Dataset entries: Begin

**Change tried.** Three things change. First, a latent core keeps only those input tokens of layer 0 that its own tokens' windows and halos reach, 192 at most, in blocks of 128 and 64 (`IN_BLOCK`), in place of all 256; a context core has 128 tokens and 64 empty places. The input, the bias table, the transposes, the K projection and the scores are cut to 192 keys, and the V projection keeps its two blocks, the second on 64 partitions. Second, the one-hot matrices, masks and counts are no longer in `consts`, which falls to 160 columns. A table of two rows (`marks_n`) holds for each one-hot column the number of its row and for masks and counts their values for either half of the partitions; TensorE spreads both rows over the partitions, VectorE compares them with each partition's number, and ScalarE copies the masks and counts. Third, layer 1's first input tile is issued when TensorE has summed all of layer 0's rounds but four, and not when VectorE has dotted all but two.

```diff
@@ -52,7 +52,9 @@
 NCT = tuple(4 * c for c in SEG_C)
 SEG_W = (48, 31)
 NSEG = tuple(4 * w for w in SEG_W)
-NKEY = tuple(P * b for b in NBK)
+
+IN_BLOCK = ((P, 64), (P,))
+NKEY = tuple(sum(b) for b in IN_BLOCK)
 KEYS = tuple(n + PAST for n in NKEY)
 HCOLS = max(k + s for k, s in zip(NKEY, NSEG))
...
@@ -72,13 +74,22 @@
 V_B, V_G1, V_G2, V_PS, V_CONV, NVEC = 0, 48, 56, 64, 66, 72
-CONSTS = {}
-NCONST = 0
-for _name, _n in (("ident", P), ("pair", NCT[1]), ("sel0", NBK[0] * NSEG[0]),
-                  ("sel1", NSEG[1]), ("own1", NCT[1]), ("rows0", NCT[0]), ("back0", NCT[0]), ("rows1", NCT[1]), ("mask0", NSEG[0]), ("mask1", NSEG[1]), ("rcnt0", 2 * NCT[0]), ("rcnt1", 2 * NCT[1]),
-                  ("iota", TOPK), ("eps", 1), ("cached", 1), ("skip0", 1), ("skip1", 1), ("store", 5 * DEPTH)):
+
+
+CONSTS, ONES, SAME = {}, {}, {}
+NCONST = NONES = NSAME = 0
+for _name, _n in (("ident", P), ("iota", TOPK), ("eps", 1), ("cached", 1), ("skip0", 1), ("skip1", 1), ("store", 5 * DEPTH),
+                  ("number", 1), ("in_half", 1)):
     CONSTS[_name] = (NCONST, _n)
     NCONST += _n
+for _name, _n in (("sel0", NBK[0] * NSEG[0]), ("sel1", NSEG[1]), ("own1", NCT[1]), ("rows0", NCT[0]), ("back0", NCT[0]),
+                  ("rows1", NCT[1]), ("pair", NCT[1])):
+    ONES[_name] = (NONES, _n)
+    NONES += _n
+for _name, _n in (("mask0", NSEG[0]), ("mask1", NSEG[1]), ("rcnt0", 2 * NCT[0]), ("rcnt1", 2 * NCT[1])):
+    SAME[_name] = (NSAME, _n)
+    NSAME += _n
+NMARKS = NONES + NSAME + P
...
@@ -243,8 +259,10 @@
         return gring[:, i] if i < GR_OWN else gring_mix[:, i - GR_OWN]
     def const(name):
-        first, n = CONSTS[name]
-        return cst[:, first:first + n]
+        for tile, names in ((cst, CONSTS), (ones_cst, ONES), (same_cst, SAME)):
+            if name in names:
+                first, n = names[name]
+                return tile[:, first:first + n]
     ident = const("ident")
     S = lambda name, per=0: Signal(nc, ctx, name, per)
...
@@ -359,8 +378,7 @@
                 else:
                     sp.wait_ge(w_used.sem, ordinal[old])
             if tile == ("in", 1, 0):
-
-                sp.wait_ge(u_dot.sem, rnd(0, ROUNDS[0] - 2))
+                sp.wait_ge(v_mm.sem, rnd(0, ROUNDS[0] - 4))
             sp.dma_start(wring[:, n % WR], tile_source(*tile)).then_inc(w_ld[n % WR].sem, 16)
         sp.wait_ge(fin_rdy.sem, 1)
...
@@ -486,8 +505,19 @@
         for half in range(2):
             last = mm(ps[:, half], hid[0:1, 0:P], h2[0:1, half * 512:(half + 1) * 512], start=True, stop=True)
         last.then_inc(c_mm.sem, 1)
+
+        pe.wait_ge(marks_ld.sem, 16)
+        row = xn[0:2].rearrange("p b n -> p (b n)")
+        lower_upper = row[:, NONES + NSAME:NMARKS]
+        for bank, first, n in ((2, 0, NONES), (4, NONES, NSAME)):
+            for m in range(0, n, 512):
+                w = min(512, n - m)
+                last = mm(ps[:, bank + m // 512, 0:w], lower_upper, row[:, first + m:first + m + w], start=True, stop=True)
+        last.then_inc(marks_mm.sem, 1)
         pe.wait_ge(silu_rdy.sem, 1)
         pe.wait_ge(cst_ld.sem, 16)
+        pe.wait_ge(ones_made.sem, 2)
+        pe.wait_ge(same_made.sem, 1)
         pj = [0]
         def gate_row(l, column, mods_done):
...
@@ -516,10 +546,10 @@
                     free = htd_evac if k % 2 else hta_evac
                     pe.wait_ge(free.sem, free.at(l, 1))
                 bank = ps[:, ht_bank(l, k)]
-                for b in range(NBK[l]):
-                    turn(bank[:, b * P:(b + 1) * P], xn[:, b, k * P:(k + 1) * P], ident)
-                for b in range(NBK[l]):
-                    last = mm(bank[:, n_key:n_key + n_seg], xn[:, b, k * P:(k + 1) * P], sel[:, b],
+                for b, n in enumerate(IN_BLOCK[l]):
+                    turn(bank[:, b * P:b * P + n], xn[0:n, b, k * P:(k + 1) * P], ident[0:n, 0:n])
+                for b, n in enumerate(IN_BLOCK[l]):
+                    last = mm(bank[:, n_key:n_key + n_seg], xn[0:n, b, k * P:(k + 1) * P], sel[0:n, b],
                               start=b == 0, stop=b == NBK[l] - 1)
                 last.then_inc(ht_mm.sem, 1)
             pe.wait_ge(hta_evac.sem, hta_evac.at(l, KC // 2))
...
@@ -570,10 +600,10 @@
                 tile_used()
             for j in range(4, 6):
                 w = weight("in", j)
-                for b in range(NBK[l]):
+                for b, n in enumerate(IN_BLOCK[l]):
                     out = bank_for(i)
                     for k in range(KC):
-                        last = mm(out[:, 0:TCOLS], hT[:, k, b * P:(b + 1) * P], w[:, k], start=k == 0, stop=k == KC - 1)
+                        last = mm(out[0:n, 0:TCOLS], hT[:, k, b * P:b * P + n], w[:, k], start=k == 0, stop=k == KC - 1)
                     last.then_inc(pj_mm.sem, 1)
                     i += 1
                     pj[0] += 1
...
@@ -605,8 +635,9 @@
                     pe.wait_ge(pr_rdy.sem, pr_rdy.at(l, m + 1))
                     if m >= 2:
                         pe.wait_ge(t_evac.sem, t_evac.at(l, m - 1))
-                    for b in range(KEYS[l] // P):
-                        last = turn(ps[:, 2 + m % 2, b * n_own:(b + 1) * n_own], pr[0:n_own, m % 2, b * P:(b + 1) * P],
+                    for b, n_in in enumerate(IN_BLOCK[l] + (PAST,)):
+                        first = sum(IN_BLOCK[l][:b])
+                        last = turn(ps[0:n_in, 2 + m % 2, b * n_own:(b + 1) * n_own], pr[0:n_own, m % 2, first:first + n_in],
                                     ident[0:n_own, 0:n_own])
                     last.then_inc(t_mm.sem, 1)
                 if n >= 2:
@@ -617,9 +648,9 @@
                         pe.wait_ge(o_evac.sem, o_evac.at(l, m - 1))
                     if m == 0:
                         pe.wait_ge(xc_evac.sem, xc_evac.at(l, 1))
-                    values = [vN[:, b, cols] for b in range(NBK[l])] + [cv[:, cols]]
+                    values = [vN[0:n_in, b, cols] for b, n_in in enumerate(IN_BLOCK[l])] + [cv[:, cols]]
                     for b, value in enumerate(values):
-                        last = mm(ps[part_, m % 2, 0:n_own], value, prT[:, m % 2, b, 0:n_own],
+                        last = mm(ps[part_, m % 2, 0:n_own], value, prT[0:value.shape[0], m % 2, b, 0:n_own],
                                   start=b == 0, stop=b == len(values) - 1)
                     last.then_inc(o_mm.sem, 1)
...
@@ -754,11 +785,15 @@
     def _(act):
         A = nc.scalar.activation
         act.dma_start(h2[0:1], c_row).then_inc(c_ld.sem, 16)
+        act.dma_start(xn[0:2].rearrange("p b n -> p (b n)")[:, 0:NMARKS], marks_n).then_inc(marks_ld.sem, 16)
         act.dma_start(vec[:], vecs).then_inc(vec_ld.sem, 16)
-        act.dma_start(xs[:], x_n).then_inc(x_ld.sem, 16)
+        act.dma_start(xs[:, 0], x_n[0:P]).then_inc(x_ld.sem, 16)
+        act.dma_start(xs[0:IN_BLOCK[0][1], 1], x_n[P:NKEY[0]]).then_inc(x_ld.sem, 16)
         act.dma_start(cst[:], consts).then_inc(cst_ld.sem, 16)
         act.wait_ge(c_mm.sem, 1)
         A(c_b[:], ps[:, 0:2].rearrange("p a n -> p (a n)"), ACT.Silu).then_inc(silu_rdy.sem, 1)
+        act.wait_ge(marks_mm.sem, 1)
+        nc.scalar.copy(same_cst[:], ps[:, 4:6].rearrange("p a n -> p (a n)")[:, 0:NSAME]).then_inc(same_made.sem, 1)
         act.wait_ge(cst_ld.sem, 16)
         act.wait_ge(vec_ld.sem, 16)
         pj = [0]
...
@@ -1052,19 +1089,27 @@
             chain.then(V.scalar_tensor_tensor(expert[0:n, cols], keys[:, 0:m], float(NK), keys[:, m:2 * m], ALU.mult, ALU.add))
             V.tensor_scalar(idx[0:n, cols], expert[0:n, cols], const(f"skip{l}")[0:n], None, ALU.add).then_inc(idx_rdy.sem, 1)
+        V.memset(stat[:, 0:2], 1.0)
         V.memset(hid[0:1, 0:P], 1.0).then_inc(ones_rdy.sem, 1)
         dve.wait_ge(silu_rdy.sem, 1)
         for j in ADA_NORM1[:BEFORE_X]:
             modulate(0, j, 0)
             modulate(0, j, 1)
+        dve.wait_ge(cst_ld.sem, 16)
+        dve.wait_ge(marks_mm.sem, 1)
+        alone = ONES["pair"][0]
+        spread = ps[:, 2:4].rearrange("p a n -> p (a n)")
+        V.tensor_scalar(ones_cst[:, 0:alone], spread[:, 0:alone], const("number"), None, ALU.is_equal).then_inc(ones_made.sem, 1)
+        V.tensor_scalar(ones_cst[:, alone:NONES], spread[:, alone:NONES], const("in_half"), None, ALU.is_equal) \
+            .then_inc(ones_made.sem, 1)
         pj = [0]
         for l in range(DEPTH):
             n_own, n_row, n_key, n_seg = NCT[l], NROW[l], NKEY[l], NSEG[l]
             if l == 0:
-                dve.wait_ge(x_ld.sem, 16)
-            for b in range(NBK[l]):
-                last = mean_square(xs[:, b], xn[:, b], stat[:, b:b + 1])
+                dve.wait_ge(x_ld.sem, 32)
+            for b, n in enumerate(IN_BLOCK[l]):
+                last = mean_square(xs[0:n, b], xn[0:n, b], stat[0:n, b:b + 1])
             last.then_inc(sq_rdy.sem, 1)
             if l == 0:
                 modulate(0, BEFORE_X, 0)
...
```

Dataset entries: End

### Description of the task
Wherever a line above contains the string "NSAME", count it; then give the total alone.

### Exercise result
7